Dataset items
# # # #

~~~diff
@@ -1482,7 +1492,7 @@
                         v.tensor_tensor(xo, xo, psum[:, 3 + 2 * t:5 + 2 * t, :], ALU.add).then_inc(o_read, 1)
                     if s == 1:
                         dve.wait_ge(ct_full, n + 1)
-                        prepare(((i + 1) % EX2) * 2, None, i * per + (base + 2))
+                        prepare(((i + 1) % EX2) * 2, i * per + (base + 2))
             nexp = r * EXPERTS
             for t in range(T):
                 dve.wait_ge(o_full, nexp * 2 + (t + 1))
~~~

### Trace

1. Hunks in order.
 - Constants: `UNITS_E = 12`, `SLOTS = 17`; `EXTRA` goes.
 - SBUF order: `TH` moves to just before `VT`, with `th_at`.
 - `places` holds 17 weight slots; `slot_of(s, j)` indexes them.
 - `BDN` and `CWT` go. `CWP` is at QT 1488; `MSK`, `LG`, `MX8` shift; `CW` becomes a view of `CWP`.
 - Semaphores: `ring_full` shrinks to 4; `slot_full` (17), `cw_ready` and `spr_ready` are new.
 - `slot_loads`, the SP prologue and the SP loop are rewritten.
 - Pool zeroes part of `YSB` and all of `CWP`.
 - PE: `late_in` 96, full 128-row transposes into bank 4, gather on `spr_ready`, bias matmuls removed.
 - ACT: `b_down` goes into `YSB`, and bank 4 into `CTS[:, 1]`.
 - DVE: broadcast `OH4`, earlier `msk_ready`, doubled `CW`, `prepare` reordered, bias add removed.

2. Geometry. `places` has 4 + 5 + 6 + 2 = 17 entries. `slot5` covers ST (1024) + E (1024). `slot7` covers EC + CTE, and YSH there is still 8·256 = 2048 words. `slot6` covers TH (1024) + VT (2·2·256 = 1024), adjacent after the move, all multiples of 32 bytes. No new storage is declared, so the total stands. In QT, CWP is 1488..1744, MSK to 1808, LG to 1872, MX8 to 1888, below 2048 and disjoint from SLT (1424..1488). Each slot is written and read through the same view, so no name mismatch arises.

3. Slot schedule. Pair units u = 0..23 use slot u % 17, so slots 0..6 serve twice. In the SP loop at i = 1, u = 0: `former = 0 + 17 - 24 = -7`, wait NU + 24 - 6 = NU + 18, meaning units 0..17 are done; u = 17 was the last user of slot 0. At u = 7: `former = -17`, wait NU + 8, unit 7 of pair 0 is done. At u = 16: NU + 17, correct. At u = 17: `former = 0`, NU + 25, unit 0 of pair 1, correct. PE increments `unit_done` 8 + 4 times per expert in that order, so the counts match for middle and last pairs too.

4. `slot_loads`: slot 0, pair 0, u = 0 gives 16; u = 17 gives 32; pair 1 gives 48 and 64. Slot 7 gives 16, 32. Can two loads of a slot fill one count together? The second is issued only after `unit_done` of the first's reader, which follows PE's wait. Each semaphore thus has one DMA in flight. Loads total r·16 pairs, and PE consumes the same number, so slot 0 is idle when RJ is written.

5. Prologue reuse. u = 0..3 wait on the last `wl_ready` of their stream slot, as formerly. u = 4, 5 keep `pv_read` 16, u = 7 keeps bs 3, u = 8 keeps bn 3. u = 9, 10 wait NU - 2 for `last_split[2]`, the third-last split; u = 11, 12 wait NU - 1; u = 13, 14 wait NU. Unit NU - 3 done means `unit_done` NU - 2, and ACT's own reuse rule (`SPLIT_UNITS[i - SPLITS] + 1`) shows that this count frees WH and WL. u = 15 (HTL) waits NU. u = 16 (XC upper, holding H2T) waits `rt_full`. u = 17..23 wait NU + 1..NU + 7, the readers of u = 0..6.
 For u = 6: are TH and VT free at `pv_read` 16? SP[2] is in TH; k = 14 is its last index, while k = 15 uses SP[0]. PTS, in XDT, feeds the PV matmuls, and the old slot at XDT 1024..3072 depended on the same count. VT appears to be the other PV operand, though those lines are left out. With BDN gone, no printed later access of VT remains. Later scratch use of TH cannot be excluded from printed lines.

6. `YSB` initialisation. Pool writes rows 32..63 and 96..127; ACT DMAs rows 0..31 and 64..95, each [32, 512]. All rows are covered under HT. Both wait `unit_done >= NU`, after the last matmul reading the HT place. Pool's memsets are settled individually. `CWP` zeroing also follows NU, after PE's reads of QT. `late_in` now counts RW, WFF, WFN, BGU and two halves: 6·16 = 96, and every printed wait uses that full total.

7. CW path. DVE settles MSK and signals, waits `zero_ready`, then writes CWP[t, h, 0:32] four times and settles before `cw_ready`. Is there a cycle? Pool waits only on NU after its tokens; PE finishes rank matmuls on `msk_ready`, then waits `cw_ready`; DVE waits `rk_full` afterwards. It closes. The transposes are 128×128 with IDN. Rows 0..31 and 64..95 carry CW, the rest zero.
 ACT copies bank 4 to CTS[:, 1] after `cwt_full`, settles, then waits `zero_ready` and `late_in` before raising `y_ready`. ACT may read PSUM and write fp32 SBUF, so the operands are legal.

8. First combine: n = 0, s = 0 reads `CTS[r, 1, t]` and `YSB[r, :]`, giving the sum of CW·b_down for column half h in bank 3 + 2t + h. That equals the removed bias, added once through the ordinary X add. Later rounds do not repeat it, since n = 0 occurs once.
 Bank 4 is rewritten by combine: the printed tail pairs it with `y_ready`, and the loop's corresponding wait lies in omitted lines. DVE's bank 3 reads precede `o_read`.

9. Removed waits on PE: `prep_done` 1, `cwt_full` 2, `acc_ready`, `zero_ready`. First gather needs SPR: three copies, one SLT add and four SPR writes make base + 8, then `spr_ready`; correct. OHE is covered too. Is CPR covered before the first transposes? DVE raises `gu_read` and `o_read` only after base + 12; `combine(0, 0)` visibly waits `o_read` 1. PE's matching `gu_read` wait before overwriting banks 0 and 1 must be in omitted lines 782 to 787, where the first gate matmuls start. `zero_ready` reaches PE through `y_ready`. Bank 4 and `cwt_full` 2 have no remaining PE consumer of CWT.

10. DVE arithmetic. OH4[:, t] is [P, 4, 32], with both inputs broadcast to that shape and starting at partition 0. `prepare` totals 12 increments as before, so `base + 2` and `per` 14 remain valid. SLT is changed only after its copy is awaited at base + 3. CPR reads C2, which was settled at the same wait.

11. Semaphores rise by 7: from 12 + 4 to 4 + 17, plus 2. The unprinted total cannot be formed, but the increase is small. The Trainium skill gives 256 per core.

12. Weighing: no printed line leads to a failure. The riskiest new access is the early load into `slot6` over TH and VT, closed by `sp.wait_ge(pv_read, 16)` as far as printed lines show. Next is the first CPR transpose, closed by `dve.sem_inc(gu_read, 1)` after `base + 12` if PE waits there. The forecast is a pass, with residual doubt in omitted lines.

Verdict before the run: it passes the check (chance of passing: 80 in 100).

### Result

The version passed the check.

# # # #

→ **WHAT YOU SHOULD DO**:
What is needed is every line from the start of the entries through the line containing "- DVE: broadcast", returned word for word and nothing else.

→ **ANSWER SPACE**:
~~~diff
@@ -1482,7 +1492,7 @@
                         v.tensor_tensor(xo, xo, psum[:, 3 + 2 * t:5 + 2 * t, :], ALU.add).then_inc(o_read, 1)
                     if s == 1:
                         dve.wait_ge(ct_full, n + 1)
-                        prepare(((i + 1) % EX2) * 2, None, i * per + (base + 2))
+                        prepare(((i + 1) % EX2) * 2, i * per + (base + 2))
             nexp = r * EXPERTS
             for t in range(T):
                 dve.wait_ge(o_full, nexp * 2 + (t + 1))
~~~

### Trace

1. Hunks in order.
 - Constants: `UNITS_E = 12`, `SLOTS = 17`; `EXTRA` goes.
 - SBUF order: `TH` moves to just before `VT`, with `th_at`.
 - `places` holds 17 weight slots; `slot_of(s, j)` indexes them.
 - `BDN` and `CWT` go. `CWP` is at QT 1488; `MSK`, `LG`, `MX8` shift; `CW` becomes a view of `CWP`.
 - Semaphores: `ring_full` shrinks to 4; `slot_full` (17), `cw_ready` and `spr_ready` are new.
 - `slot_loads`, the SP prologue and the SP loop are rewritten.
 - Pool zeroes part of `YSB` and all of `CWP`.
 - PE: `late_in` 96, full 128-row transposes into bank 4, gather on `spr_ready`, bias matmuls removed.
 - ACT: `b_down` goes into `YSB`, and bank 4 into `CTS[:, 1]`.
 - DVE: broadcast `OH4`, earlier `msk_ready`, doubled `CW`, `prepare` reordered, bias add removed.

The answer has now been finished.